TASK GOAL ▸
From the entries, return every line where the string "sidx" shows up.
SUPPLIED RECORDS section start
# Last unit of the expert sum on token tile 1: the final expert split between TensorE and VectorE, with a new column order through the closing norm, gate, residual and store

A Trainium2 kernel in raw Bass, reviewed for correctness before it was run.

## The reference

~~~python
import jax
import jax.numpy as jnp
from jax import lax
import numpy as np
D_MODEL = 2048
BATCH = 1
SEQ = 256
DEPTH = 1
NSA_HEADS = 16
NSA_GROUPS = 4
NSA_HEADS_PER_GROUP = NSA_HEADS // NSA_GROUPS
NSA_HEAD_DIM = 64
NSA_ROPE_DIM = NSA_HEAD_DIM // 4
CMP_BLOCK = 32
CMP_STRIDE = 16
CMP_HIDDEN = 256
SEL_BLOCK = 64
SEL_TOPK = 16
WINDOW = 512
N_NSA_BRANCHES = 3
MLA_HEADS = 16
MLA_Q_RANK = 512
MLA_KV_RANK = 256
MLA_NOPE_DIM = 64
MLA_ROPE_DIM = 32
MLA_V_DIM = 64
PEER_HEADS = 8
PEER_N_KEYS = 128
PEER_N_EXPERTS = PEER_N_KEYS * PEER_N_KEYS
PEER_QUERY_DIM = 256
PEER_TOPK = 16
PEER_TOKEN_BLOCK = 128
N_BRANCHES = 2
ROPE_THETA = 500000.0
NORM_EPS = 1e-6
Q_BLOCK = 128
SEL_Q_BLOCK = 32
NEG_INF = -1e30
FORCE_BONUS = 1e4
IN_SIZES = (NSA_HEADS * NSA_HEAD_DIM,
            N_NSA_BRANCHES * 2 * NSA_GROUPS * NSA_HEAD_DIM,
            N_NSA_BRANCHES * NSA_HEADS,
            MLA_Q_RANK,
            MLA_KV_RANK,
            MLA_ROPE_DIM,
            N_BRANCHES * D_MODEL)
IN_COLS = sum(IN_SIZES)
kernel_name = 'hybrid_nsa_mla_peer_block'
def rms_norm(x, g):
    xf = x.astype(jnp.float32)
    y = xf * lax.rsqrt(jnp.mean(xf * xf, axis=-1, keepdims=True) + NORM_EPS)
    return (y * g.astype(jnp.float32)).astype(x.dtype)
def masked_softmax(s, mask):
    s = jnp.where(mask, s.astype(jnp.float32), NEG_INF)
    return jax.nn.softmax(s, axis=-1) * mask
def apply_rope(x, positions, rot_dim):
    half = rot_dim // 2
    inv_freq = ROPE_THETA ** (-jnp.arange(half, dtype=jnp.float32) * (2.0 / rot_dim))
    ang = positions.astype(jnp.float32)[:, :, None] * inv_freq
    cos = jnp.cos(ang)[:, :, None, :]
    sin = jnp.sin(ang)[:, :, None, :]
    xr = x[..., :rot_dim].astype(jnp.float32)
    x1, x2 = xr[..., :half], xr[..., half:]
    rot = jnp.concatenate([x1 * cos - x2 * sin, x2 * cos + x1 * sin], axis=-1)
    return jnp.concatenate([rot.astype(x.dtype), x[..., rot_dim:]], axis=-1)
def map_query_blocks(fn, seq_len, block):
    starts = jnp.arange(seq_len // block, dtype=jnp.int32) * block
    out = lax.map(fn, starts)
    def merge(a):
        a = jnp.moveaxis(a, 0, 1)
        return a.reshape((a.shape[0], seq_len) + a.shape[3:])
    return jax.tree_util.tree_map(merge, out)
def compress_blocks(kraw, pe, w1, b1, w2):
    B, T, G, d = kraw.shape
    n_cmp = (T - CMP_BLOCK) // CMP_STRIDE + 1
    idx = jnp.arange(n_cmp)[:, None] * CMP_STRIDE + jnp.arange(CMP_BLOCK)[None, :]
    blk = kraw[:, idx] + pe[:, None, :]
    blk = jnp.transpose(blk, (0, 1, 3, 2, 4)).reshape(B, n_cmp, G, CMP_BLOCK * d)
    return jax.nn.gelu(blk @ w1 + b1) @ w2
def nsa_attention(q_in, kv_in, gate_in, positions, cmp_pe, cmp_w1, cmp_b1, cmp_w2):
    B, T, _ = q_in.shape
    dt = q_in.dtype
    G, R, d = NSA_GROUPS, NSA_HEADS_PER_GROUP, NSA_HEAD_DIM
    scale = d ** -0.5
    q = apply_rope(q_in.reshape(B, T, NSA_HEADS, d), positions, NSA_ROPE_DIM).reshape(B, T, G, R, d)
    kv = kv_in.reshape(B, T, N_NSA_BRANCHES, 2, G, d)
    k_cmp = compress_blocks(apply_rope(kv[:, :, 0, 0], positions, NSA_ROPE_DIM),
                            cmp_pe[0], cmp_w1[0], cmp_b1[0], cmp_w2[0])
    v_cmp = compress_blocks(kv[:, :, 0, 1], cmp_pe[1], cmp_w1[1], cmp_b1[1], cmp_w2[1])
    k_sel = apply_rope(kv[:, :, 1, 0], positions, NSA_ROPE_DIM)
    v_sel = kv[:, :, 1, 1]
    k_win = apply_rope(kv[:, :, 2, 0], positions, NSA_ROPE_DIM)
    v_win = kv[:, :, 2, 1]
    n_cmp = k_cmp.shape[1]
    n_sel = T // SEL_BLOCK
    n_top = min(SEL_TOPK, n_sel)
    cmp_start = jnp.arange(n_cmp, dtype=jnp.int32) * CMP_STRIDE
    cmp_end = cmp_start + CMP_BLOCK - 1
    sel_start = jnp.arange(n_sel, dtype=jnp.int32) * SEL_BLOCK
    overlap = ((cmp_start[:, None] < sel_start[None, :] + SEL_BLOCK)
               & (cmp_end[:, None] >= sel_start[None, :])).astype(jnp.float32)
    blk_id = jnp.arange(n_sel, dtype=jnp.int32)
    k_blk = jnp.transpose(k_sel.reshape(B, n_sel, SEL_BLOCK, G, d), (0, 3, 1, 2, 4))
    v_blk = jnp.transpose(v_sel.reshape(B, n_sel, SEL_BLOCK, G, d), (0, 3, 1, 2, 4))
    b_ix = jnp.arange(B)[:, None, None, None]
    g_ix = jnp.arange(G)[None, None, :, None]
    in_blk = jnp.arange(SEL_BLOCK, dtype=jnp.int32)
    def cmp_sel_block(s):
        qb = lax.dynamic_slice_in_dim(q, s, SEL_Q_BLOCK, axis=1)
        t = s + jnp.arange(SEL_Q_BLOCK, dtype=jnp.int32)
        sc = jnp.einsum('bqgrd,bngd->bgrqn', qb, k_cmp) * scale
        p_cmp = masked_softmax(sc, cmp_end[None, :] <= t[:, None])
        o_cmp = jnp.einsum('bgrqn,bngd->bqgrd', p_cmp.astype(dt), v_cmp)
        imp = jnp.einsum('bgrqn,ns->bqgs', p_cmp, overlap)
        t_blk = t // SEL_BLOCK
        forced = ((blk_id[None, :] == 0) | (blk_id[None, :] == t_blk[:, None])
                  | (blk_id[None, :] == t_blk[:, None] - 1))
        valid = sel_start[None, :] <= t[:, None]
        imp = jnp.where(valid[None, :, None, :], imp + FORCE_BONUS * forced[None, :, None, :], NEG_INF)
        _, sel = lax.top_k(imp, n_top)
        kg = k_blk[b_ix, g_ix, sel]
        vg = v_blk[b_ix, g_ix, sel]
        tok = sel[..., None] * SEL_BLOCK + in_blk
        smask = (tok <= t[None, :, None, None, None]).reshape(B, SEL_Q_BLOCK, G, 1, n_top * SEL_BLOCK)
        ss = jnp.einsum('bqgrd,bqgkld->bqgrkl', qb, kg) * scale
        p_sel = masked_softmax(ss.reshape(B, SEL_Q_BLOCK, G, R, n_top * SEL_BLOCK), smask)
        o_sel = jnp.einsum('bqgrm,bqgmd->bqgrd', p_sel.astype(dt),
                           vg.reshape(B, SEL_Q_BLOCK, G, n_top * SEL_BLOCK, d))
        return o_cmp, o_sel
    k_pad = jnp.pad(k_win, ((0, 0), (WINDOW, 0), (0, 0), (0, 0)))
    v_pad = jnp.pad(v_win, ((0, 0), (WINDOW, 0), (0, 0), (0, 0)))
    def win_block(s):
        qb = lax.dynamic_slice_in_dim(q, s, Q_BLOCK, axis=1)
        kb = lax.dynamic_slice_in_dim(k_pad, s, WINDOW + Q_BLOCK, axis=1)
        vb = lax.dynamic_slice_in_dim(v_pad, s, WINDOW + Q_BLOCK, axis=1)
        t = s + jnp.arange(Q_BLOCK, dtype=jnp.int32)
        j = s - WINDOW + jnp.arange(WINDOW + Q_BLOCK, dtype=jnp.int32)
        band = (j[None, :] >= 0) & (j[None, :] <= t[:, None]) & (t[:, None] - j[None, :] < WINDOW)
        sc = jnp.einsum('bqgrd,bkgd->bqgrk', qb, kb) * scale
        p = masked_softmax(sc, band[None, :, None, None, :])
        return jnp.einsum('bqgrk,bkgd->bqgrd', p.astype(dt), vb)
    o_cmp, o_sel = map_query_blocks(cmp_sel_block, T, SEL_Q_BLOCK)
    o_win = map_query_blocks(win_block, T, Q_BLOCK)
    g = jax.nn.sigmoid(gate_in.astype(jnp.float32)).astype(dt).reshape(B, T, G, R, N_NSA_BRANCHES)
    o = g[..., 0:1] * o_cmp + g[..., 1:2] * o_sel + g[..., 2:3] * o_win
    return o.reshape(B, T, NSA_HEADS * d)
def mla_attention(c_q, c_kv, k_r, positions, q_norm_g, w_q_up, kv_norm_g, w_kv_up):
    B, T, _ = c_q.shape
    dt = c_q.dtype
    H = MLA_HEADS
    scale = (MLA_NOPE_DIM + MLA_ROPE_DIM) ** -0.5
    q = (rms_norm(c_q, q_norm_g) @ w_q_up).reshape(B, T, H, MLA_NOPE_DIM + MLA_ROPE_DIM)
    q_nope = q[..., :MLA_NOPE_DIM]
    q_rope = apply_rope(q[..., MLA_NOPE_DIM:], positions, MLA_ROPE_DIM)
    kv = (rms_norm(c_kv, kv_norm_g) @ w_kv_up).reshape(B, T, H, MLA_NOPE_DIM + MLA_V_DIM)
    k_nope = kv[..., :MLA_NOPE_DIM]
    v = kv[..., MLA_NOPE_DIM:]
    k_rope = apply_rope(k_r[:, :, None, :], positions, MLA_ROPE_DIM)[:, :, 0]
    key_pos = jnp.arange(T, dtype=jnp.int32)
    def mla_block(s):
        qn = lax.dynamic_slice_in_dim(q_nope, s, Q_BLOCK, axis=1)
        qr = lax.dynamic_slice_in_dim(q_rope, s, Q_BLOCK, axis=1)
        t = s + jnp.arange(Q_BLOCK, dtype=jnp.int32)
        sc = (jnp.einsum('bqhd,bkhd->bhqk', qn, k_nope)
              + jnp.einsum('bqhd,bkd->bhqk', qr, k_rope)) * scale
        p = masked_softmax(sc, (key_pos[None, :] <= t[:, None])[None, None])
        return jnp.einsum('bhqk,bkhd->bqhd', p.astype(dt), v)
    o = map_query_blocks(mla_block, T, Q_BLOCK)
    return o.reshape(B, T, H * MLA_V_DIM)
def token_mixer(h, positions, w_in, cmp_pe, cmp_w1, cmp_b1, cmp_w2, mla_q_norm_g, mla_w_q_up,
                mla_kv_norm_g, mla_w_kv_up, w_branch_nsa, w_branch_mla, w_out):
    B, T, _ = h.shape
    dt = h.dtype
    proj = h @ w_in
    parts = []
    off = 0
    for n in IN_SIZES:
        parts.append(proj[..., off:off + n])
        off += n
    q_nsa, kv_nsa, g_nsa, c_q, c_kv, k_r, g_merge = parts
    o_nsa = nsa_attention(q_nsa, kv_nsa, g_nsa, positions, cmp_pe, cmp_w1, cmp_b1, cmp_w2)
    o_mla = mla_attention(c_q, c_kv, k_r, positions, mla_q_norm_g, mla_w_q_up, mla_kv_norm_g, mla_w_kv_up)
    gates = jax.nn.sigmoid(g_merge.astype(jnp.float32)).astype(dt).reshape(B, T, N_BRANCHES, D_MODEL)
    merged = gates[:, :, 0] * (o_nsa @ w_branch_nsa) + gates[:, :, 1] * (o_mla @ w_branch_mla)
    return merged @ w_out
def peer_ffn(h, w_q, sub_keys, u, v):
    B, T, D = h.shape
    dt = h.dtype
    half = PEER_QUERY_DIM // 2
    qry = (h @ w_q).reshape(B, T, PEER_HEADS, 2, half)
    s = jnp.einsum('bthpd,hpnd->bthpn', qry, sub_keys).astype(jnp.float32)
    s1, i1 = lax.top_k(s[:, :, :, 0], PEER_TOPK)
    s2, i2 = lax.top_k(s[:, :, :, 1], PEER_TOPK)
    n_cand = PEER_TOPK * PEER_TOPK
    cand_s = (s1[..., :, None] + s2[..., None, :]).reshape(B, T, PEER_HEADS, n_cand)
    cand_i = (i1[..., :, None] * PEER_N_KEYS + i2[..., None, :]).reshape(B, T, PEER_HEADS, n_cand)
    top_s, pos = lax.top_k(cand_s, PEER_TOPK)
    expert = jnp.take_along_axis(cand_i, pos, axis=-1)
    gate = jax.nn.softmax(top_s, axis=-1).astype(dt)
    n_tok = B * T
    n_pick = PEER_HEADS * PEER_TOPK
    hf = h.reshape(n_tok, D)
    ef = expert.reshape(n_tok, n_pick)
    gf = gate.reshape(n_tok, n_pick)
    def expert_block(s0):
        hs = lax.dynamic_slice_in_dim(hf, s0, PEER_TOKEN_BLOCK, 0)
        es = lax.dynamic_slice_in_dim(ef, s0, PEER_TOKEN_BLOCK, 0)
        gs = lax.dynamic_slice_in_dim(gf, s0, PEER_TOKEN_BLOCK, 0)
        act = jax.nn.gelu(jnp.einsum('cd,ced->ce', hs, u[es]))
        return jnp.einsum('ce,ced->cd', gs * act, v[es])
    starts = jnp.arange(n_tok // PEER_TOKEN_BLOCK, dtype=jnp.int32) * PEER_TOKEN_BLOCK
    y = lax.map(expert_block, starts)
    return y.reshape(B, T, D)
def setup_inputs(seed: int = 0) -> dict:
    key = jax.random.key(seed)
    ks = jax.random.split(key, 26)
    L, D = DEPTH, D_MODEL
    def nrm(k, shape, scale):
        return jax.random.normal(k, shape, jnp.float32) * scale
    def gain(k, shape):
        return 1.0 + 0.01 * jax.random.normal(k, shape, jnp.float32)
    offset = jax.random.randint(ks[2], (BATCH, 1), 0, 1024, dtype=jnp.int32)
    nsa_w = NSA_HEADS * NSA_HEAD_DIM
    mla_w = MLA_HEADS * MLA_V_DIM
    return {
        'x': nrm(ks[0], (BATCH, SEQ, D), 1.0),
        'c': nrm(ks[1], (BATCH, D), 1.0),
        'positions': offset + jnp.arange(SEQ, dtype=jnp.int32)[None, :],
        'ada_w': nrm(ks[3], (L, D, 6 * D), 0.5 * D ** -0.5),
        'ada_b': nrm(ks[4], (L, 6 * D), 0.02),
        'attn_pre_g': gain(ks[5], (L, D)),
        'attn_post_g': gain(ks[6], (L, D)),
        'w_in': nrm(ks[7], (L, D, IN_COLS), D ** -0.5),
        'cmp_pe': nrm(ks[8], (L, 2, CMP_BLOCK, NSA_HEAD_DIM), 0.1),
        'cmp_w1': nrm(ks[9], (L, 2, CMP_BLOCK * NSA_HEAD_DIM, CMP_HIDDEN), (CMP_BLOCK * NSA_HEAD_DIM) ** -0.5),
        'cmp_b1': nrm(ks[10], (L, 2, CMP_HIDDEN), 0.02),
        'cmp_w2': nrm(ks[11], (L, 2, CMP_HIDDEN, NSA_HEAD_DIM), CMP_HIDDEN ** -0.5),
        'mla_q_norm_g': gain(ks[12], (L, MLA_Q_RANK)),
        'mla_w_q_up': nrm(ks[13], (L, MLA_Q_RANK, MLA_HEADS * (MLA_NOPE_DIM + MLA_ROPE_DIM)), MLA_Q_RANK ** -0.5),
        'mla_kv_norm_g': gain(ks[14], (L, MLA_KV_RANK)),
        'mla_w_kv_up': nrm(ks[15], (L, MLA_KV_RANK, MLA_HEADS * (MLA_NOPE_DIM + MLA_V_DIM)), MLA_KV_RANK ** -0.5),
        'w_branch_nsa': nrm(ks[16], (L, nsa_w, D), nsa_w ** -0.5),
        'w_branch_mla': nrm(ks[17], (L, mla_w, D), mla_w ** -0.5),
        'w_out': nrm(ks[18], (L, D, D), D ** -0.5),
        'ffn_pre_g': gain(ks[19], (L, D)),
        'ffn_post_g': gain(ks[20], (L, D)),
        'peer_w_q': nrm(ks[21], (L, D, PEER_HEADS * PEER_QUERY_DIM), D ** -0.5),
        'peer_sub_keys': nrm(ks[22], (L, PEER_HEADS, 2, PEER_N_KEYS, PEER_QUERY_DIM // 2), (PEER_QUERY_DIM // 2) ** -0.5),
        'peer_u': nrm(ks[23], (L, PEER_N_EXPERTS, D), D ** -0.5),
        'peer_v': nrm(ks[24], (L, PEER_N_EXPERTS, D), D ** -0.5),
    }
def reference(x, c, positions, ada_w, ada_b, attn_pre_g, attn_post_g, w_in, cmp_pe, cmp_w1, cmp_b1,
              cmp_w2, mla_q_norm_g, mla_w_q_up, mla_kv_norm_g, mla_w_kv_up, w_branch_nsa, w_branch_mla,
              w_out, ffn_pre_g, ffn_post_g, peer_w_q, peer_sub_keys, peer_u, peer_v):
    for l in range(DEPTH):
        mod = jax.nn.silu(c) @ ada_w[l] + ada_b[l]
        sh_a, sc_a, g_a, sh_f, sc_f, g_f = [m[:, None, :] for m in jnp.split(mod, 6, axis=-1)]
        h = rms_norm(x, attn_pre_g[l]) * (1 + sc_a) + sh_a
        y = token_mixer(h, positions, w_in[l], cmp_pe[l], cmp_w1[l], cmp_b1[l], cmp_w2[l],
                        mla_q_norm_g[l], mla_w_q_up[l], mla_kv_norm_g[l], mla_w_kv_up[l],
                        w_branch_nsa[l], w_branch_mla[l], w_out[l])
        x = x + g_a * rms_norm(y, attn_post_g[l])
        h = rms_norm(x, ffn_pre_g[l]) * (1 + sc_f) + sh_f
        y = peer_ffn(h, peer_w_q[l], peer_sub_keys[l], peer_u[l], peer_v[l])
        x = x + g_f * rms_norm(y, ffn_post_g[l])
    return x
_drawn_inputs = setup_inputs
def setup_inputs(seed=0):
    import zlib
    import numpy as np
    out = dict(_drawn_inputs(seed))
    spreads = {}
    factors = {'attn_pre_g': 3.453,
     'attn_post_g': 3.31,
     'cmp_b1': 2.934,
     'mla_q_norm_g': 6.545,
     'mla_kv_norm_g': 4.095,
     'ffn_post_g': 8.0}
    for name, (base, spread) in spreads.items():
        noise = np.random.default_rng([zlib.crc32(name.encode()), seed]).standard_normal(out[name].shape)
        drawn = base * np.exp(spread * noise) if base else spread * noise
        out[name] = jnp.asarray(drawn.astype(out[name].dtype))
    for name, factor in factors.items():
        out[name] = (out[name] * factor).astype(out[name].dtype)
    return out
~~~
SUPPLIED RECORDS section end
SUPPLIED RECORDS section start
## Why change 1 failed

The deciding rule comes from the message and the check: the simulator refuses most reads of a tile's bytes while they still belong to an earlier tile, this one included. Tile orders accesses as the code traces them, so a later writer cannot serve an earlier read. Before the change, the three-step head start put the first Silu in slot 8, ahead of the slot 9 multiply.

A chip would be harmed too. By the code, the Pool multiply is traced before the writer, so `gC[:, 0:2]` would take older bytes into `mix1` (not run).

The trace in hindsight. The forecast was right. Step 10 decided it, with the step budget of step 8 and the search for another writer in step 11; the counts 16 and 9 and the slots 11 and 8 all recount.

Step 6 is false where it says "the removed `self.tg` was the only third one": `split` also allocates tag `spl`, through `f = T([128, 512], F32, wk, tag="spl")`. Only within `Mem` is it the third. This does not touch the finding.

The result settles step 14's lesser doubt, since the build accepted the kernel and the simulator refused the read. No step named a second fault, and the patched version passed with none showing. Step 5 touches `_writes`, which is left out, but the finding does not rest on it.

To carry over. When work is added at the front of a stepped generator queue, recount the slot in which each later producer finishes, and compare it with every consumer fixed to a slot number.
SUPPLIED RECORDS section end
SUPPLIED RECORDS section start
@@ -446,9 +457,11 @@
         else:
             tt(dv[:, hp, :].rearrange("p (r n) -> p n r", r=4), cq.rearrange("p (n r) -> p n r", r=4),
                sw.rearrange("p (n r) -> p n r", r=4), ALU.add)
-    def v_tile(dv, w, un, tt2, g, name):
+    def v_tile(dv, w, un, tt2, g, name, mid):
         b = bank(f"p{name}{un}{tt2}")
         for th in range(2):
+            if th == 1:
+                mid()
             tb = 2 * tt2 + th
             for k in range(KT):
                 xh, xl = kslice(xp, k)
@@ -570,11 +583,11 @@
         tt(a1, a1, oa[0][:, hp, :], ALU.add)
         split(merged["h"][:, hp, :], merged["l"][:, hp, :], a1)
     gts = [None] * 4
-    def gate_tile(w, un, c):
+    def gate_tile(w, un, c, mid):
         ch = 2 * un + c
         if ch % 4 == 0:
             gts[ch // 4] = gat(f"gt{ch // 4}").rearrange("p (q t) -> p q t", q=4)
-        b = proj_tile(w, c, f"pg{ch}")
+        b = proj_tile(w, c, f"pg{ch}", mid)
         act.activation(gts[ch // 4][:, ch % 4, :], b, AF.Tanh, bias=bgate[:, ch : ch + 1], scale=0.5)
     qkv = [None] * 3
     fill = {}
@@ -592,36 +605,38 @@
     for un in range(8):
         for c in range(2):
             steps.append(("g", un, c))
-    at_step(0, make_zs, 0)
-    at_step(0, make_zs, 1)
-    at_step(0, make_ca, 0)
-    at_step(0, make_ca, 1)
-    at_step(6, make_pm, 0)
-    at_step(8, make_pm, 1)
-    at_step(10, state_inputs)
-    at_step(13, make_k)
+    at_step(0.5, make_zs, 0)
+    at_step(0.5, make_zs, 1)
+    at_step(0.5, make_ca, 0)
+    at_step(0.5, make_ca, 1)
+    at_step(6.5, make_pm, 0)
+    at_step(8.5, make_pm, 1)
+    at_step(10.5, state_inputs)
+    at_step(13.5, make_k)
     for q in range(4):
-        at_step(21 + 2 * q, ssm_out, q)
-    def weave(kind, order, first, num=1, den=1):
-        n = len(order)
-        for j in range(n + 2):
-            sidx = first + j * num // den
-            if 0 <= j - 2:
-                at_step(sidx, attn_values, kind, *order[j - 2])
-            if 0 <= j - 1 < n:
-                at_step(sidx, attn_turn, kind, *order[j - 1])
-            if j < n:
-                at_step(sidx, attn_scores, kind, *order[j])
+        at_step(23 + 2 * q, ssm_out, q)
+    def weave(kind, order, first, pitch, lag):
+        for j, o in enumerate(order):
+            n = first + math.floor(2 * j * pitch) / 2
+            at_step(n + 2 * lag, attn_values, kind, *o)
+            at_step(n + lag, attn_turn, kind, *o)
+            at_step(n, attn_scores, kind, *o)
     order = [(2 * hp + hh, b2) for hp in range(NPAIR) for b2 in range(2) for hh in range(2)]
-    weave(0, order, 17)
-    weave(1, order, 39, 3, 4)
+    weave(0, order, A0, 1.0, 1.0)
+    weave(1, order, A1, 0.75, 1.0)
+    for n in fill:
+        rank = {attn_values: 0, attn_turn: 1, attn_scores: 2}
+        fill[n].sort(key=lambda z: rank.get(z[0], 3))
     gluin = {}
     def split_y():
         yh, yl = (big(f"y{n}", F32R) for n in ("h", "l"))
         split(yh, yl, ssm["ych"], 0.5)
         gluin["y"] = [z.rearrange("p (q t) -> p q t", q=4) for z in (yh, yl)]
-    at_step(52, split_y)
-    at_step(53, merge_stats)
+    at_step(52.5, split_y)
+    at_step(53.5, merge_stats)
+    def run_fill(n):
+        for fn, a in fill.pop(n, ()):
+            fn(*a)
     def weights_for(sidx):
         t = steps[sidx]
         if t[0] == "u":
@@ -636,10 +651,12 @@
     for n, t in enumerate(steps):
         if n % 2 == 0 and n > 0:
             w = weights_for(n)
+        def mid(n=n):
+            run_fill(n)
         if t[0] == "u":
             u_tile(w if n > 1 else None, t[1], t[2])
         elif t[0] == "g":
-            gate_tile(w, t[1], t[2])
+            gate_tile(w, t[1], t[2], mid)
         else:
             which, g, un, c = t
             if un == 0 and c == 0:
SUPPLIED RECORDS section end
REPLY TO THE EXERCISE ▸
-            sidx = first + j * num // den
-                at_step(sidx, attn_values, kind, *order[j - 2])
-                at_step(sidx, attn_turn, kind, *order[j - 1])
-                at_step(sidx, attn_scores, kind, *order[j])
     def weights_for(sidx):
         t = steps[sidx]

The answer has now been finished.